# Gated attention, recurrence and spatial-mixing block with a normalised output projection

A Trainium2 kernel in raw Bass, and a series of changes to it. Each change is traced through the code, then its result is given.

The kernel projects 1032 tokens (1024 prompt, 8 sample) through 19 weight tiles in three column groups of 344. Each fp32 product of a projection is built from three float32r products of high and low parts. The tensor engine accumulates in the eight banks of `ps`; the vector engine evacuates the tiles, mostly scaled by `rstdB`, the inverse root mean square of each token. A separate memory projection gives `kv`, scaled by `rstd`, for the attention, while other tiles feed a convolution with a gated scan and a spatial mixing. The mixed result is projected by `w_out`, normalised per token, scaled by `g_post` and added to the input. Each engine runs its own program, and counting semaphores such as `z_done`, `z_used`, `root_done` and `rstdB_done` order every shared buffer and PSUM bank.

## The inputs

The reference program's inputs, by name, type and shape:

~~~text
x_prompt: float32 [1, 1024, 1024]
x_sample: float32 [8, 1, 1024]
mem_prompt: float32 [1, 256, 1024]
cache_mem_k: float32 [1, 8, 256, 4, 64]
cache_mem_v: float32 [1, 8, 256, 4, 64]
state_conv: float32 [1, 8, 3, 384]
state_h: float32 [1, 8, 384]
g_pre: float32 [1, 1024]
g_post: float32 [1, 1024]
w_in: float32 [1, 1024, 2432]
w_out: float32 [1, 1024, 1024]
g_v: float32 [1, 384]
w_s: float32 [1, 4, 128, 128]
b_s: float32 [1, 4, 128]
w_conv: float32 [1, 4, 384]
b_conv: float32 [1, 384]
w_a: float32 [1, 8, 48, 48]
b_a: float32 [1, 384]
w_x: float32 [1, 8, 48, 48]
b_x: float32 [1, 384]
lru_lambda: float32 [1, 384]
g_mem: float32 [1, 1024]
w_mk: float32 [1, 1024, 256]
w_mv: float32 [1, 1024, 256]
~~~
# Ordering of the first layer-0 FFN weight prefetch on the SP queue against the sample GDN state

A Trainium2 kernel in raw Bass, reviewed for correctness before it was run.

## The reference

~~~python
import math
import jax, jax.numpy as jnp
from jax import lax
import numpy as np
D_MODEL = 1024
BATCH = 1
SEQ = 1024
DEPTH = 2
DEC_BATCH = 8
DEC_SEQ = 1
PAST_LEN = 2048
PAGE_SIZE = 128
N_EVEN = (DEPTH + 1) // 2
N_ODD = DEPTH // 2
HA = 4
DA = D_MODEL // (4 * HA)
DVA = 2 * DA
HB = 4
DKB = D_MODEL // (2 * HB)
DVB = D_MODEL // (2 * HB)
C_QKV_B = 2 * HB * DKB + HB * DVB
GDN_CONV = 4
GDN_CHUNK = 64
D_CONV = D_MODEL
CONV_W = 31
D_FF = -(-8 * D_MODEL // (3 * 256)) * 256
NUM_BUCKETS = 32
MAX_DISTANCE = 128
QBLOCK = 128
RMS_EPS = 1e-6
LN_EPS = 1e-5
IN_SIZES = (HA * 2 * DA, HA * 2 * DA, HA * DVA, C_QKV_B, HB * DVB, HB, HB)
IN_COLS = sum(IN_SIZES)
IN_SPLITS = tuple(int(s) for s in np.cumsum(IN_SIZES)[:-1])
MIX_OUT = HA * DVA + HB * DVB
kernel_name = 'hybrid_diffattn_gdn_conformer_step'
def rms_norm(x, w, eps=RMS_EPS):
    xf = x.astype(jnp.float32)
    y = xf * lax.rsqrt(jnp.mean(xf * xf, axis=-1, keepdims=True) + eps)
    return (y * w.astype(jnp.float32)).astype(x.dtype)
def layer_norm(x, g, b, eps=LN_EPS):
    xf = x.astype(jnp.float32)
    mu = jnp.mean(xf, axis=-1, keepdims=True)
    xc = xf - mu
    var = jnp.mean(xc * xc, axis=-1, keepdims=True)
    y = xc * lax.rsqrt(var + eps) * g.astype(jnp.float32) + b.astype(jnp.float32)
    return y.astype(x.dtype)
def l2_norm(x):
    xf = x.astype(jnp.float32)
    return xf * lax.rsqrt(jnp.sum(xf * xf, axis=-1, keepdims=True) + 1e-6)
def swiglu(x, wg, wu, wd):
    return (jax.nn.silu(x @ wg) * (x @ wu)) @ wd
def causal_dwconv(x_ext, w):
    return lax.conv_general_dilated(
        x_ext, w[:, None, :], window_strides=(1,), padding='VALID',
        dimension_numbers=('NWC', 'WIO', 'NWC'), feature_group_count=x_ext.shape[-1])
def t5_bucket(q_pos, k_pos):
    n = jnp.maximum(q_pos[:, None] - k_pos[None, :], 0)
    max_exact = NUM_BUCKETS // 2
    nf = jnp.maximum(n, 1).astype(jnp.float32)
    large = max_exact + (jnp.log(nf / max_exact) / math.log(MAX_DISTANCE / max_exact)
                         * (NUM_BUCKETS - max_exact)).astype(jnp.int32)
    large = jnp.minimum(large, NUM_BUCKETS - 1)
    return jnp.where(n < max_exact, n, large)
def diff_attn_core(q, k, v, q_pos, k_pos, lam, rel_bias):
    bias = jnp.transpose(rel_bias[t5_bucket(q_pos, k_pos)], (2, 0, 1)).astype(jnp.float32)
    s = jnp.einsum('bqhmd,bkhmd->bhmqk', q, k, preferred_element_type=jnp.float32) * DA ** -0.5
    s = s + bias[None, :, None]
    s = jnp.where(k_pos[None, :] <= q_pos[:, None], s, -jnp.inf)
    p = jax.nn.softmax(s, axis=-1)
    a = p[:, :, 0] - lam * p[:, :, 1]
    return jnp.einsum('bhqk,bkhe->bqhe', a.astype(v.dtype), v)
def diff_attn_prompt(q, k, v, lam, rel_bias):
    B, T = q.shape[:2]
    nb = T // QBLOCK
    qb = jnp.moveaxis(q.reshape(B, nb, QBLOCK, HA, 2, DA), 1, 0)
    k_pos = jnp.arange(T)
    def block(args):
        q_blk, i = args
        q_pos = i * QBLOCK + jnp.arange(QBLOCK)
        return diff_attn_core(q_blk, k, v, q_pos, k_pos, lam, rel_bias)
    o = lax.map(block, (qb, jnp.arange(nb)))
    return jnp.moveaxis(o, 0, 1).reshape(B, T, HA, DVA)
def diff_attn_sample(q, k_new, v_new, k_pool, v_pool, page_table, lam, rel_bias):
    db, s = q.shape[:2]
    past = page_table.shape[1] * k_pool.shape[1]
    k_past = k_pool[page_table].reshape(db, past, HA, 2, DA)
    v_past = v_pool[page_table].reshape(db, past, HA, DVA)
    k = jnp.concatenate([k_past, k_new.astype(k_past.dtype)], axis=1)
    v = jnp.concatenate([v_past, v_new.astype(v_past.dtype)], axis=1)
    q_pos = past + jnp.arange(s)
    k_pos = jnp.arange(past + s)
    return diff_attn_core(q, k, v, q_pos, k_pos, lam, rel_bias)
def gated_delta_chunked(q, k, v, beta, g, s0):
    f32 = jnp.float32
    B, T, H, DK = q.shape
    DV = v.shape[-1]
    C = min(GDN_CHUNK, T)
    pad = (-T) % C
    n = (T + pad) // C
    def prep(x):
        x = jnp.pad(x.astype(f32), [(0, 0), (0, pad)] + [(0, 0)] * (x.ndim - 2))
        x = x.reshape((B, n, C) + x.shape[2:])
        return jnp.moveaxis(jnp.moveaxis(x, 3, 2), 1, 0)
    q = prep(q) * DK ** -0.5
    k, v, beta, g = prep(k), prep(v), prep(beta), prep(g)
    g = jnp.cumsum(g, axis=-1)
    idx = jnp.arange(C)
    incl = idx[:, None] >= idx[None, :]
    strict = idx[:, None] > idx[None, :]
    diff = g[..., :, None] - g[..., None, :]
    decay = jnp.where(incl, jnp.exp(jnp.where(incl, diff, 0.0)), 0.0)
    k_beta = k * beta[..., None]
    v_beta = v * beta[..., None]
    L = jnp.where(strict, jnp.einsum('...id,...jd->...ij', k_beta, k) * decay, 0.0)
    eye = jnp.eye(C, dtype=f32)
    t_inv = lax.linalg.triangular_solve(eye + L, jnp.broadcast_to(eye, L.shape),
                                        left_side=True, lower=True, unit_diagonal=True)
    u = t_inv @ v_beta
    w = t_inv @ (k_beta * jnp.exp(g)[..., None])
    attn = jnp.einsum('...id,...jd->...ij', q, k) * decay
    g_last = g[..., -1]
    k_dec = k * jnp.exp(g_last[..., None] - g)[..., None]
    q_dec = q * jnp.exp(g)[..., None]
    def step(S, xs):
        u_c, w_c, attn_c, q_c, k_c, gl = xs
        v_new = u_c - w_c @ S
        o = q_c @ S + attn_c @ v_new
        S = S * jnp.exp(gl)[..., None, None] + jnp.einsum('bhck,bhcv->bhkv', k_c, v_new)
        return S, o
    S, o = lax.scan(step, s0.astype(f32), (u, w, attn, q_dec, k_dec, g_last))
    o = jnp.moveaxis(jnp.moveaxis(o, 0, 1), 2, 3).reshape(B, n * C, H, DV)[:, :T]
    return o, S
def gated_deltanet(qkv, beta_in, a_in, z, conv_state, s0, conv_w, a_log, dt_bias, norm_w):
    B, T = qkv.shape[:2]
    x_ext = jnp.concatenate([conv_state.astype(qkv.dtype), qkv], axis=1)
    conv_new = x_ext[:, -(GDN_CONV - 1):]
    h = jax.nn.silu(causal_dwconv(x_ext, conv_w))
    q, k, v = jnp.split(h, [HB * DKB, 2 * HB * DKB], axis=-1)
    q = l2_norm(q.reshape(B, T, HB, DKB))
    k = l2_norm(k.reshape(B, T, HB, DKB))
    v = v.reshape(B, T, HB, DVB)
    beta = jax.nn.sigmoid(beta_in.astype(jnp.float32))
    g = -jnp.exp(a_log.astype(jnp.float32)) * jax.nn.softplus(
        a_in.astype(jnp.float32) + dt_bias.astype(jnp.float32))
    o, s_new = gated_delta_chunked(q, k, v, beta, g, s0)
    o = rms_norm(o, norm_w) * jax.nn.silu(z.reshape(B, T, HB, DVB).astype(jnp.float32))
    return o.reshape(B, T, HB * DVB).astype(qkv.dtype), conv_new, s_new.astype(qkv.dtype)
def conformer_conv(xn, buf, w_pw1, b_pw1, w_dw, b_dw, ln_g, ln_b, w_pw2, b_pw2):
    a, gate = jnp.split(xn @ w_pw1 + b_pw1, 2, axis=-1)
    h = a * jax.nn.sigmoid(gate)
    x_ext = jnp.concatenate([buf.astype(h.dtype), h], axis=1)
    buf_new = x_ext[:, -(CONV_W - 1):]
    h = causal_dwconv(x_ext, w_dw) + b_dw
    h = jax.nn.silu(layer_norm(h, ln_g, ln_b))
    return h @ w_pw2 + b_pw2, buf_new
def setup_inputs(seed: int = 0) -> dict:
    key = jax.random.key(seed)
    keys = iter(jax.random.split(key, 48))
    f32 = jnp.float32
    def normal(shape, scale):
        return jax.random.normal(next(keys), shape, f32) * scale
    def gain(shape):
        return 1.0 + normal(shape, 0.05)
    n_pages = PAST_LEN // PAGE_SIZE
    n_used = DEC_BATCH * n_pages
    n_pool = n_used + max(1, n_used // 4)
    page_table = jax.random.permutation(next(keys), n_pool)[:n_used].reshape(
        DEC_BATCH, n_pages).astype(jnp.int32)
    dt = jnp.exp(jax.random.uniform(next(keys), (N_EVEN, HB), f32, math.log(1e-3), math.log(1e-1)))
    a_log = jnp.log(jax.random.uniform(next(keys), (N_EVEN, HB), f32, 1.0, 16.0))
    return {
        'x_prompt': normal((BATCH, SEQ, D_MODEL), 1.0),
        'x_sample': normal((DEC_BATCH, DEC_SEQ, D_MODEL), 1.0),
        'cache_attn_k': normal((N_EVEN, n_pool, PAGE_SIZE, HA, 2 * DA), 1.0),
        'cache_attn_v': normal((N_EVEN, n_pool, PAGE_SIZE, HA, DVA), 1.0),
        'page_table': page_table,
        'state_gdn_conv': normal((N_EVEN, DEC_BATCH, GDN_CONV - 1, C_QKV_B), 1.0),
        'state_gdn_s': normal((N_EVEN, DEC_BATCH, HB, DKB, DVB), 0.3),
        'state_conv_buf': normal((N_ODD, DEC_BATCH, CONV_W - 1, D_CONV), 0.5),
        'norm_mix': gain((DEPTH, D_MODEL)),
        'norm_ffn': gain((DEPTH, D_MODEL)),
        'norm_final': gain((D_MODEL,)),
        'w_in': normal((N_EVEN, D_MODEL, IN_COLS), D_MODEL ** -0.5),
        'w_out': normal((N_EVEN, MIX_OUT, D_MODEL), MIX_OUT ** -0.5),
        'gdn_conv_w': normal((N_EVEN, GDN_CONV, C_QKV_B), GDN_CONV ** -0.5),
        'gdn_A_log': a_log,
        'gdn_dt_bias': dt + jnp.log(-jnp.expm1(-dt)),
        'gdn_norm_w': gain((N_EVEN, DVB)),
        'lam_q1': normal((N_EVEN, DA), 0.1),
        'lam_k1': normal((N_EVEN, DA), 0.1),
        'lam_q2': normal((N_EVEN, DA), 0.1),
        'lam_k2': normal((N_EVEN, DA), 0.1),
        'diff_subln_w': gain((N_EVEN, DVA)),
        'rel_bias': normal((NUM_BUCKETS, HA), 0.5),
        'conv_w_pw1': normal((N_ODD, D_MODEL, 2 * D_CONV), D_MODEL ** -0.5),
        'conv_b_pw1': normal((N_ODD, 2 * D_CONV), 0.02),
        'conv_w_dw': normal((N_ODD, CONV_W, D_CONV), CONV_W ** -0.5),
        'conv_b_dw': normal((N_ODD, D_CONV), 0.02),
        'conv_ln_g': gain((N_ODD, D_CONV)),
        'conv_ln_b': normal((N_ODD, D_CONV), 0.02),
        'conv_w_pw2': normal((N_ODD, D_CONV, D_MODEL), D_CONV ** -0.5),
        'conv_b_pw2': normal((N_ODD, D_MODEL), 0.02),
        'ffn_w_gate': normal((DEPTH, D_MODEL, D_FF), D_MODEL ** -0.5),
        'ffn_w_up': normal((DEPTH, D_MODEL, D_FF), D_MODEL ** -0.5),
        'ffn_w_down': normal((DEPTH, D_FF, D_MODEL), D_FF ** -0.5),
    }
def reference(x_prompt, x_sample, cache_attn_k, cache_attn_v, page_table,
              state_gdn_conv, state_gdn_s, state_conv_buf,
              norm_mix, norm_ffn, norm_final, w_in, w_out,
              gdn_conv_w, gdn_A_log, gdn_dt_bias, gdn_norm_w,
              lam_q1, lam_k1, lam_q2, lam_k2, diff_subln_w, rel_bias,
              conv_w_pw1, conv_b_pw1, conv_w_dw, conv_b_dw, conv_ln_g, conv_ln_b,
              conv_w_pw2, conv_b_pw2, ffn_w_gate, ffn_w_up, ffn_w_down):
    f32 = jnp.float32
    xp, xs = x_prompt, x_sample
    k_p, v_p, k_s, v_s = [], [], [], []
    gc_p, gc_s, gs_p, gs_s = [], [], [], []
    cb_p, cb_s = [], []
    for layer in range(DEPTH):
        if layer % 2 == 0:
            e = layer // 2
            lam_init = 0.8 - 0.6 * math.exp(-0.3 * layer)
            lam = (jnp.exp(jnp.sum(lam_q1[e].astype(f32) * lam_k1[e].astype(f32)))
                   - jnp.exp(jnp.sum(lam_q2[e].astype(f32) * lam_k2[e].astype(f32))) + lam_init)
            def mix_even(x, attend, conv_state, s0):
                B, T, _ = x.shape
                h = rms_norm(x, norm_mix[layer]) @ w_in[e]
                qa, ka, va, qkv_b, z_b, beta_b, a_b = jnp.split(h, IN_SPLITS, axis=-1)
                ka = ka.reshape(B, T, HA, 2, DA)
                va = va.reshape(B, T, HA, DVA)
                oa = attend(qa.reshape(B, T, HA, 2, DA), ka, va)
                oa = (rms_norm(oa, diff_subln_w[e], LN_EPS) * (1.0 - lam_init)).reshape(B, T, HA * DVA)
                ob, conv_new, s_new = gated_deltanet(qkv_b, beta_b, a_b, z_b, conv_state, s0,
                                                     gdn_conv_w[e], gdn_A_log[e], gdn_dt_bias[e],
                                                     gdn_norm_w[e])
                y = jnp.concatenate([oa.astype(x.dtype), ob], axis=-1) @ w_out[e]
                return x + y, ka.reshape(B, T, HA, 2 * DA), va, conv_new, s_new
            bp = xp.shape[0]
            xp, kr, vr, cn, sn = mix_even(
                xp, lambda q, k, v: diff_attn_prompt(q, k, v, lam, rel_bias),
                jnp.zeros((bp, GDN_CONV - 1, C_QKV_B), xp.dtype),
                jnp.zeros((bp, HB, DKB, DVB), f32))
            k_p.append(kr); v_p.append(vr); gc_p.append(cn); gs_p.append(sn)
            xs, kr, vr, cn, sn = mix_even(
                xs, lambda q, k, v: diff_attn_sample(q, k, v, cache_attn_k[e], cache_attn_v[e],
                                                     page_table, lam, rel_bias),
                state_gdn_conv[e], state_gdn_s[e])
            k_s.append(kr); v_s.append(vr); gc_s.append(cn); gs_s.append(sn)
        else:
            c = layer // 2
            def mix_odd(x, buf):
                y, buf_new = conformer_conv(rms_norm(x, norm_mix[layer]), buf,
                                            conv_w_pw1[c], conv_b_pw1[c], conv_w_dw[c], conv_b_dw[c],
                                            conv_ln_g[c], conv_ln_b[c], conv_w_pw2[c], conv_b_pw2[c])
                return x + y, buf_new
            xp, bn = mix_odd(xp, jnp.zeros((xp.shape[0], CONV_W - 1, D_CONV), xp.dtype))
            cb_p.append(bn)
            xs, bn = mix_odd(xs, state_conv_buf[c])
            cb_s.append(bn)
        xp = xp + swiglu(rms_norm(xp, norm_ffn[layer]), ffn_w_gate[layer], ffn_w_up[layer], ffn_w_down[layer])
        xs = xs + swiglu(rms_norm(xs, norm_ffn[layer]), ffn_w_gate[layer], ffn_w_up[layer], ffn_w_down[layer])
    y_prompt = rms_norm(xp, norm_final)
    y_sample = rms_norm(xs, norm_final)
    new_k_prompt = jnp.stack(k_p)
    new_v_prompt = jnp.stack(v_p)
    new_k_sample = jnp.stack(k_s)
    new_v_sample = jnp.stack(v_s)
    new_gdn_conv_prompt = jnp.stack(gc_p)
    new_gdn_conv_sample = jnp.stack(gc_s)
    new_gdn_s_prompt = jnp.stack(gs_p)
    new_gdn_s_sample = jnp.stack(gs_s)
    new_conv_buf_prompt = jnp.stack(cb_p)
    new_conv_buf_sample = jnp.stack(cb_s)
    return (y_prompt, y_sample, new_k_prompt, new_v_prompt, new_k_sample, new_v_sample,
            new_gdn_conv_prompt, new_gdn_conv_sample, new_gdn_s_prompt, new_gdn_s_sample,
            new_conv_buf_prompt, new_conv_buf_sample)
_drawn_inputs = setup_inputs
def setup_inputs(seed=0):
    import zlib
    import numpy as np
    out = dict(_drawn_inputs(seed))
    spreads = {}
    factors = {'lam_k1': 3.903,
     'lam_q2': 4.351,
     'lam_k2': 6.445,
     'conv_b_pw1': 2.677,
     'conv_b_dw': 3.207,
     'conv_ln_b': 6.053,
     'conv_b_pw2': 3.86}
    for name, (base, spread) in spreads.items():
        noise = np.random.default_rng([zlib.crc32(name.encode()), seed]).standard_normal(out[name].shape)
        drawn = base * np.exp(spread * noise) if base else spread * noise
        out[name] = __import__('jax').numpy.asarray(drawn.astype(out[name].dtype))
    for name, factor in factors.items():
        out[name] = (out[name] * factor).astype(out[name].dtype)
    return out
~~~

* * *

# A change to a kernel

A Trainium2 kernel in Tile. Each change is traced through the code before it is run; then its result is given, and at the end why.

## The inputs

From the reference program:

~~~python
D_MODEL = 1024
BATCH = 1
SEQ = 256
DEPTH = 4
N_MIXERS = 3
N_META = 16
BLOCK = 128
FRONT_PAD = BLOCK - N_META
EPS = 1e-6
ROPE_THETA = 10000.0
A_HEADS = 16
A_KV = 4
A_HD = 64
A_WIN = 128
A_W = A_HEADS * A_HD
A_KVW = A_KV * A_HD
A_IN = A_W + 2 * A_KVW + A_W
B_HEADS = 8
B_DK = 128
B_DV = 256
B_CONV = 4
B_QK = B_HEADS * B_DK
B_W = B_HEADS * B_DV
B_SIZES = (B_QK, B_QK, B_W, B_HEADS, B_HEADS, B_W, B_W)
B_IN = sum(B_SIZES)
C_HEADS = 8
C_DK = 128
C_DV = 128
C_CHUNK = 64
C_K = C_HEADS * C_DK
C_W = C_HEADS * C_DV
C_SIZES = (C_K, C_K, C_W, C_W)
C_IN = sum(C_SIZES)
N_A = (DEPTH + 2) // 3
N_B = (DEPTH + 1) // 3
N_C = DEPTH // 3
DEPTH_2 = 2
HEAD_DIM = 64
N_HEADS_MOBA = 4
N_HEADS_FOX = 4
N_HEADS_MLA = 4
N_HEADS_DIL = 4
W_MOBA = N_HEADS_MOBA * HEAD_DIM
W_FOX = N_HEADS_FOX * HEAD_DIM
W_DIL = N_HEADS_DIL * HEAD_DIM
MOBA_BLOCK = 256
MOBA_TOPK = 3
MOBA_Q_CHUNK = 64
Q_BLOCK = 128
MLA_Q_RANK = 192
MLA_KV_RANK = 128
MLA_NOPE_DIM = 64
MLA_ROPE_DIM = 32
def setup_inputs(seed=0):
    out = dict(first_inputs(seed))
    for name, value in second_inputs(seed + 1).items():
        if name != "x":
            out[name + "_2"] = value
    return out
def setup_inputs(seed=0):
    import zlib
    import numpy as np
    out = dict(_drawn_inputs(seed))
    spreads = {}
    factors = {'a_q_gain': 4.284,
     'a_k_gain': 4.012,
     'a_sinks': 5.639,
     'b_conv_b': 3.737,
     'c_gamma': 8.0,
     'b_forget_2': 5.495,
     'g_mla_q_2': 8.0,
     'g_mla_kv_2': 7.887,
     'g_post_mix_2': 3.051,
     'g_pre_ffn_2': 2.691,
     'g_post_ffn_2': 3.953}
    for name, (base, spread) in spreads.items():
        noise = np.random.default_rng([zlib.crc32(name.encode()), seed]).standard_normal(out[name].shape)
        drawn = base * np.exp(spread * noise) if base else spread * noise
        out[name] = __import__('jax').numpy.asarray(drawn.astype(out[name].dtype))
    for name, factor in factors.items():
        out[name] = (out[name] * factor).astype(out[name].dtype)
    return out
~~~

▶ [Assigned task] Lines wanted from the listing above: the line with "# Gated attention, recurrence" up to and including the line with "A Trainium2 kernel in raw Bass, and". Please write them out exactly, adding nothing else.

▶ [Response to this exercise]
# Gated attention, recurrence and spatial-mixing block with a normalised output projection

A Trainium2 kernel in raw Bass, and a series of changes to it. Each change is traced through the code, then its result is given.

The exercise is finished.